[Opening INPUT section]

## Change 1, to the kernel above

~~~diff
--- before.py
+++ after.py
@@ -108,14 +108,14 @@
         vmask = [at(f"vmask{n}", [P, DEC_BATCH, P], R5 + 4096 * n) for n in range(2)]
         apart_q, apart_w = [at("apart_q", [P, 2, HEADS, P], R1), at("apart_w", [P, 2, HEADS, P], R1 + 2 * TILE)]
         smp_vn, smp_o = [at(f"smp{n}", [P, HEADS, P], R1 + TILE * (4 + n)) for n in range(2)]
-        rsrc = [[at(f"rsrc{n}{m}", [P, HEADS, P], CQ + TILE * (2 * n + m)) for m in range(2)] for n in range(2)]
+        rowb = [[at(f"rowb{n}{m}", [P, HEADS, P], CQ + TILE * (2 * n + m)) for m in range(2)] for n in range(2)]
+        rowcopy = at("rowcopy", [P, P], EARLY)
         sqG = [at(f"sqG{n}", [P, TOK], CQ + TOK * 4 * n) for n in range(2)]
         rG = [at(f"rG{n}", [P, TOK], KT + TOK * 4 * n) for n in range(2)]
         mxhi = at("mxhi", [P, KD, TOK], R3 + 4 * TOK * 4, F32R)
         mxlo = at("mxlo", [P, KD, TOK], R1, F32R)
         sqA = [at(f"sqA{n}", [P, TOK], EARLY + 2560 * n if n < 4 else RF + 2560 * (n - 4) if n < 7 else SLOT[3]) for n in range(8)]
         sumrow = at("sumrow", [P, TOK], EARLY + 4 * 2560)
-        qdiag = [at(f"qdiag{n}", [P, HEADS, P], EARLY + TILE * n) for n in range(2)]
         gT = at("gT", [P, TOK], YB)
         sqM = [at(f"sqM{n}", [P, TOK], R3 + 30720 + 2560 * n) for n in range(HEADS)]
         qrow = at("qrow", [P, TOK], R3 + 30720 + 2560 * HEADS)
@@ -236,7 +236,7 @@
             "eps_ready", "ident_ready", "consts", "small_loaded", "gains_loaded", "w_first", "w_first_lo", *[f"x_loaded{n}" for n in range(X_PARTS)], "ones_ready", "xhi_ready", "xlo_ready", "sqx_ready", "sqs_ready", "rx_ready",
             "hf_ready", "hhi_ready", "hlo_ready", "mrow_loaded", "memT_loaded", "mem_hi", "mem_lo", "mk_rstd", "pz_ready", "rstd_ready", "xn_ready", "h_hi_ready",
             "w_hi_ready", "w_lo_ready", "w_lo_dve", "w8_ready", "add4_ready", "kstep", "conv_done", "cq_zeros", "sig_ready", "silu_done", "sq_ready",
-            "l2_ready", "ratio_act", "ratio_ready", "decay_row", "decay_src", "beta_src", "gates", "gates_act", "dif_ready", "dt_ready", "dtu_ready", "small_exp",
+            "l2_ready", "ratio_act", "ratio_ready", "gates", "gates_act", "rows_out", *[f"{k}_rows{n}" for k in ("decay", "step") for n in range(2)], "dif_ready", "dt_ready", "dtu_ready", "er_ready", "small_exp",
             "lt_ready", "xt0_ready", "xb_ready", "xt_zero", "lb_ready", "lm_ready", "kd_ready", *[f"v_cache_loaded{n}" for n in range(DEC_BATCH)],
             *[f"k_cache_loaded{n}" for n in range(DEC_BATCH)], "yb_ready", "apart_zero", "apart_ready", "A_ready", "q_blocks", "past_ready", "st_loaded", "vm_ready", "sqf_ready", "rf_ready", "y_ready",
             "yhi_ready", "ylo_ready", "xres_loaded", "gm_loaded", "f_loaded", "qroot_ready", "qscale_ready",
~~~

[Closing INPUT section]

• WORK TO COMPLETE
Nothing is to be left out when the listing is copied, and every line must match exactly.

• SOLUTION FOR THIS EXERCISE
## Change 1, to the kernel above

~~~diff
--- before.py
+++ after.py
@@ -108,14 +108,14 @@
         vmask = [at(f"vmask{n}", [P, DEC_BATCH, P], R5 + 4096 * n) for n in range(2)]
         apart_q, apart_w = [at("apart_q", [P, 2, HEADS, P], R1), at("apart_w", [P, 2, HEADS, P], R1 + 2 * TILE)]
         smp_vn, smp_o = [at(f"smp{n}", [P, HEADS, P], R1 + TILE * (4 + n)) for n in range(2)]
-        rsrc = [[at(f"rsrc{n}{m}", [P, HEADS, P], CQ + TILE * (2 * n + m)) for m in range(2)] for n in range(2)]
+        rowb = [[at(f"rowb{n}{m}", [P, HEADS, P], CQ + TILE * (2 * n + m)) for m in range(2)] for n in range(2)]
+        rowcopy = at("rowcopy", [P, P], EARLY)
         sqG = [at(f"sqG{n}", [P, TOK], CQ + TOK * 4 * n) for n in range(2)]
         rG = [at(f"rG{n}", [P, TOK], KT + TOK * 4 * n) for n in range(2)]
         mxhi = at("mxhi", [P, KD, TOK], R3 + 4 * TOK * 4, F32R)
         mxlo = at("mxlo", [P, KD, TOK], R1, F32R)
         sqA = [at(f"sqA{n}", [P, TOK], EARLY + 2560 * n if n < 4 else RF + 2560 * (n - 4) if n < 7 else SLOT[3]) for n in range(8)]
         sumrow = at("sumrow", [P, TOK], EARLY + 4 * 2560)
-        qdiag = [at(f"qdiag{n}", [P, HEADS, P], EARLY + TILE * n) for n in range(2)]
         gT = at("gT", [P, TOK], YB)
         sqM = [at(f"sqM{n}", [P, TOK], R3 + 30720 + 2560 * n) for n in range(HEADS)]
         qrow = at("qrow", [P, TOK], R3 + 30720 + 2560 * HEADS)
@@ -236,7 +236,7 @@
             "eps_ready", "ident_ready", "consts", "small_loaded", "gains_loaded", "w_first", "w_first_lo", *[f"x_loaded{n}" for n in range(X_PARTS)], "ones_ready", "xhi_ready", "xlo_ready", "sqx_ready", "sqs_ready", "rx_ready",
             "hf_ready", "hhi_ready", "hlo_ready", "mrow_loaded", "memT_loaded", "mem_hi", "mem_lo", "mk_rstd", "pz_ready", "rstd_ready", "xn_ready", "h_hi_ready",
             "w_hi_ready", "w_lo_ready", "w_lo_dve", "w8_ready", "add4_ready", "kstep", "conv_done", "cq_zeros", "sig_ready", "silu_done", "sq_ready",
-            "l2_ready", "ratio_act", "ratio_ready", "decay_row", "decay_src", "beta_src", "gates", "gates_act", "dif_ready", "dt_ready", "dtu_ready", "small_exp",
+            "l2_ready", "ratio_act", "ratio_ready", "gates", "gates_act", "rows_out", *[f"{k}_rows{n}" for k in ("decay", "step") for n in range(2)], "dif_ready", "dt_ready", "dtu_ready", "er_ready", "small_exp",
             "lt_ready", "xt0_ready", "xb_ready", "xt_zero", "lb_ready", "lm_ready", "kd_ready", *[f"v_cache_loaded{n}" for n in range(DEC_BATCH)],
             *[f"k_cache_loaded{n}" for n in range(DEC_BATCH)], "yb_ready", "apart_zero", "apart_ready", "A_ready", "q_blocks", "past_ready", "st_loaded", "vm_ready", "sqf_ready", "rf_ready", "y_ready",
             "yhi_ready", "ylo_ready", "xres_loaded", "gm_loaded", "f_loaded", "qroot_ready", "qscale_ready",
~~~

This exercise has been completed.